* DESCRIPTION OF THE TASK
Show the lines below where "more" occurs.

Collected data
=======
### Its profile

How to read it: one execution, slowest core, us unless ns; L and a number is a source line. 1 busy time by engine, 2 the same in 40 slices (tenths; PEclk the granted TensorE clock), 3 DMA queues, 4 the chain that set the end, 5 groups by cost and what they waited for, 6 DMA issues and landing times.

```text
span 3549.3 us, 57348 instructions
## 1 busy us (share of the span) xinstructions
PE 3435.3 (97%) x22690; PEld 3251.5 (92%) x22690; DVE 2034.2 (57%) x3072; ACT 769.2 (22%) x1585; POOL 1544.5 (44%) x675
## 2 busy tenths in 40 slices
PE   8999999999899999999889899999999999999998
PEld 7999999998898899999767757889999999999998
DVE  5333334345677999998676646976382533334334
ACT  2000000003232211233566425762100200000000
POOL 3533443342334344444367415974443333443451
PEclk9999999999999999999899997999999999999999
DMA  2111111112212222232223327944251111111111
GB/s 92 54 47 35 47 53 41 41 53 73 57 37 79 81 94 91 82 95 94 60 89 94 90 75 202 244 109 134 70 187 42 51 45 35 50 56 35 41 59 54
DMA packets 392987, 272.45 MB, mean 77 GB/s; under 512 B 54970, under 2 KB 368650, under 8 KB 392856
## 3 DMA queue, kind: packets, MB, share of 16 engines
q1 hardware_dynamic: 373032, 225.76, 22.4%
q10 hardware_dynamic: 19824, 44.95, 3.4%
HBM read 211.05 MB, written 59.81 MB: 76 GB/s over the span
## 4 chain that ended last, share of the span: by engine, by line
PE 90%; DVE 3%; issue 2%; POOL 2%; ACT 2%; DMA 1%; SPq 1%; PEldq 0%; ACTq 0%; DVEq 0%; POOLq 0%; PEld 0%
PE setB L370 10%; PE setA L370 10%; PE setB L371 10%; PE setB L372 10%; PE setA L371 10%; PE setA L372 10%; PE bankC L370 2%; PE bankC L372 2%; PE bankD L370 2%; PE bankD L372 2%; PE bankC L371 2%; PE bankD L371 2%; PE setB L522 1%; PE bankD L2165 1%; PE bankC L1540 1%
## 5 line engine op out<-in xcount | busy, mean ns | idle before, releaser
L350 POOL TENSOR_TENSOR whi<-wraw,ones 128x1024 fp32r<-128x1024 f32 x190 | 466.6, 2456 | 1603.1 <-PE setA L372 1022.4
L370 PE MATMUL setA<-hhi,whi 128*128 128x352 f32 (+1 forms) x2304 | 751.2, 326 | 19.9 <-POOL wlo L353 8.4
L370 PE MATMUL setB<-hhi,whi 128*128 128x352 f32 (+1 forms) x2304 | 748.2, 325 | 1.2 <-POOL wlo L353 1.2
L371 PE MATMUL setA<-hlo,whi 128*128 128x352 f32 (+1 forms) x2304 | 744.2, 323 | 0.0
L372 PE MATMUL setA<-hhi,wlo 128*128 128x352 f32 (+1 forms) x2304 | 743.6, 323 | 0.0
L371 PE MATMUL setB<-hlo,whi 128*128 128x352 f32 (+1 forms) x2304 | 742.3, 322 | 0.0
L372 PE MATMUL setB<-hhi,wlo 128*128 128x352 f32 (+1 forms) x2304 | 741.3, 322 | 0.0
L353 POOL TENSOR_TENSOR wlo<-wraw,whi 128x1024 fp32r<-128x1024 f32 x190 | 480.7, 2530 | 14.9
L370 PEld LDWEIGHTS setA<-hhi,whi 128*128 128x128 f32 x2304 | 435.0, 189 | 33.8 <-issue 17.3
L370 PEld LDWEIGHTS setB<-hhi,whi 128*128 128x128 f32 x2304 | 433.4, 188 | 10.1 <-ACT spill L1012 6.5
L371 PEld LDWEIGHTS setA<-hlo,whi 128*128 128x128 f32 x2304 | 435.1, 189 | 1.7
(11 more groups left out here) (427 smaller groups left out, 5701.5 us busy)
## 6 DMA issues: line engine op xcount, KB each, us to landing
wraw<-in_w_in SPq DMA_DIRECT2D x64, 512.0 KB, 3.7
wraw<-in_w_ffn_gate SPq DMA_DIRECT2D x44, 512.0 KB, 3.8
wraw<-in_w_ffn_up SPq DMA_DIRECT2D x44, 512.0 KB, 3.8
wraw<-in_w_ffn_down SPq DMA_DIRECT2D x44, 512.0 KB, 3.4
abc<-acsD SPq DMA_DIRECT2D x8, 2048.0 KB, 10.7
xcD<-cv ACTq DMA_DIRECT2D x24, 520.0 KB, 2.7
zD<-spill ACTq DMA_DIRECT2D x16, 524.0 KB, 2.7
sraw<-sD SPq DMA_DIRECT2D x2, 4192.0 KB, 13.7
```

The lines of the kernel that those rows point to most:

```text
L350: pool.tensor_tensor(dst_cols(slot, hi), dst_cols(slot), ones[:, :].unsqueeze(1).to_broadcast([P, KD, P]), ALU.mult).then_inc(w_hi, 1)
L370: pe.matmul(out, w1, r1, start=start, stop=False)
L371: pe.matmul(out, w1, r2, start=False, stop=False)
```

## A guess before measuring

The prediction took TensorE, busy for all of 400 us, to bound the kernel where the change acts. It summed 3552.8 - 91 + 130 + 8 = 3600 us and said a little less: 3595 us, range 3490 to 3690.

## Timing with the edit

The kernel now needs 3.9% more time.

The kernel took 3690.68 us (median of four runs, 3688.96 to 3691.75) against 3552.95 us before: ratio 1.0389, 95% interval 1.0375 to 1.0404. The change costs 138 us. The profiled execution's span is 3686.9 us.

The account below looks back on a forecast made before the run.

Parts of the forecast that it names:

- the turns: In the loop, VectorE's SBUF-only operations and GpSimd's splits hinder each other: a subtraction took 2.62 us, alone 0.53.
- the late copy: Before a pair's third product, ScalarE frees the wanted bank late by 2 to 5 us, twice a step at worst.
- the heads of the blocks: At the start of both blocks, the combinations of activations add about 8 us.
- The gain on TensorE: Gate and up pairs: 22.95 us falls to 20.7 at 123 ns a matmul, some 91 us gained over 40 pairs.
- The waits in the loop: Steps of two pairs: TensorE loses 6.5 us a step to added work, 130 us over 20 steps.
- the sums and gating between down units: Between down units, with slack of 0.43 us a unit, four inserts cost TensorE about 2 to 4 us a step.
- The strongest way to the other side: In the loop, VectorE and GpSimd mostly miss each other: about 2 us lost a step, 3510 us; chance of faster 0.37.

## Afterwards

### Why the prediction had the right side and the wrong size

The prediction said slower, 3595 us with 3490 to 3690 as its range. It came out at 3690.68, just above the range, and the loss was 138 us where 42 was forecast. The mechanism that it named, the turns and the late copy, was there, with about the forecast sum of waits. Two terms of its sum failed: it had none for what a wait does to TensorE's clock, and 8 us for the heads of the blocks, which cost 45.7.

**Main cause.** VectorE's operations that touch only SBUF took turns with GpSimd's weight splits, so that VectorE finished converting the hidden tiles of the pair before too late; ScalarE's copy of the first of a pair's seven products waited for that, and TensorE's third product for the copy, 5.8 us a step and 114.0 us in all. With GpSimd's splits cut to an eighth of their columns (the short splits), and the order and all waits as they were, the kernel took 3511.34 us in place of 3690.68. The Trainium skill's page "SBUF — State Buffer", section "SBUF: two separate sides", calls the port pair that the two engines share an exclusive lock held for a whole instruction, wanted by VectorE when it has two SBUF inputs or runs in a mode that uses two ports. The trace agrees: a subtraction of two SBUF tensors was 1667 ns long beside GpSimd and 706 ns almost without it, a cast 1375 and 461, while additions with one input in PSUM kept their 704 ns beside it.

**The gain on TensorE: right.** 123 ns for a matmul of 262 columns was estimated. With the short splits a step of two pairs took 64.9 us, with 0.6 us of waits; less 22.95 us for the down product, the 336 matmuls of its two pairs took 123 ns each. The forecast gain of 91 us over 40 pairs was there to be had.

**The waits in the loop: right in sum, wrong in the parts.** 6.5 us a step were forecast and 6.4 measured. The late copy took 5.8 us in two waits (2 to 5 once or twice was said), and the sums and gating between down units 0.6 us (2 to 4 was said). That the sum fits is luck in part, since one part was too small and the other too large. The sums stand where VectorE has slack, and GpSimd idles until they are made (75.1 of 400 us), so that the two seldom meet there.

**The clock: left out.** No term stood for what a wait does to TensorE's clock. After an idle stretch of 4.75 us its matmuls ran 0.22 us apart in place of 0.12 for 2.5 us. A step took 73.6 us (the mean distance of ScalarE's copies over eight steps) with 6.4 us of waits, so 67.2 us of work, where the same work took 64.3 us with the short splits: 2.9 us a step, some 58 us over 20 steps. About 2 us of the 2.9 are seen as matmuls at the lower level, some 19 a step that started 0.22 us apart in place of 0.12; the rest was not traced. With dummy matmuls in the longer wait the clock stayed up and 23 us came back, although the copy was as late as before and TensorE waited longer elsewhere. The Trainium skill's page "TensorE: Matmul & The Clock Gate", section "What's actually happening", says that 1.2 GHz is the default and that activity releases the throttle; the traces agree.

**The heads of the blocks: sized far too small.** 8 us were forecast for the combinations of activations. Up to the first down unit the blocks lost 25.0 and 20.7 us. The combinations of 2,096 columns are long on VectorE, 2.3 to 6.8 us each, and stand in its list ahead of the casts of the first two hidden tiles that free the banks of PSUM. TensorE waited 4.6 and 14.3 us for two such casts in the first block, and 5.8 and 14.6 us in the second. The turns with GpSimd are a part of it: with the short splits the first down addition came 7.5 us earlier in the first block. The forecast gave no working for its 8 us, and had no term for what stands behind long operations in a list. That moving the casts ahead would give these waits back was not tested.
=======
* RESPONSE AREA
(11 more groups left out here) (427 smaller groups left out, 5701.5 us busy)
The kernel now needs 3.9% more time.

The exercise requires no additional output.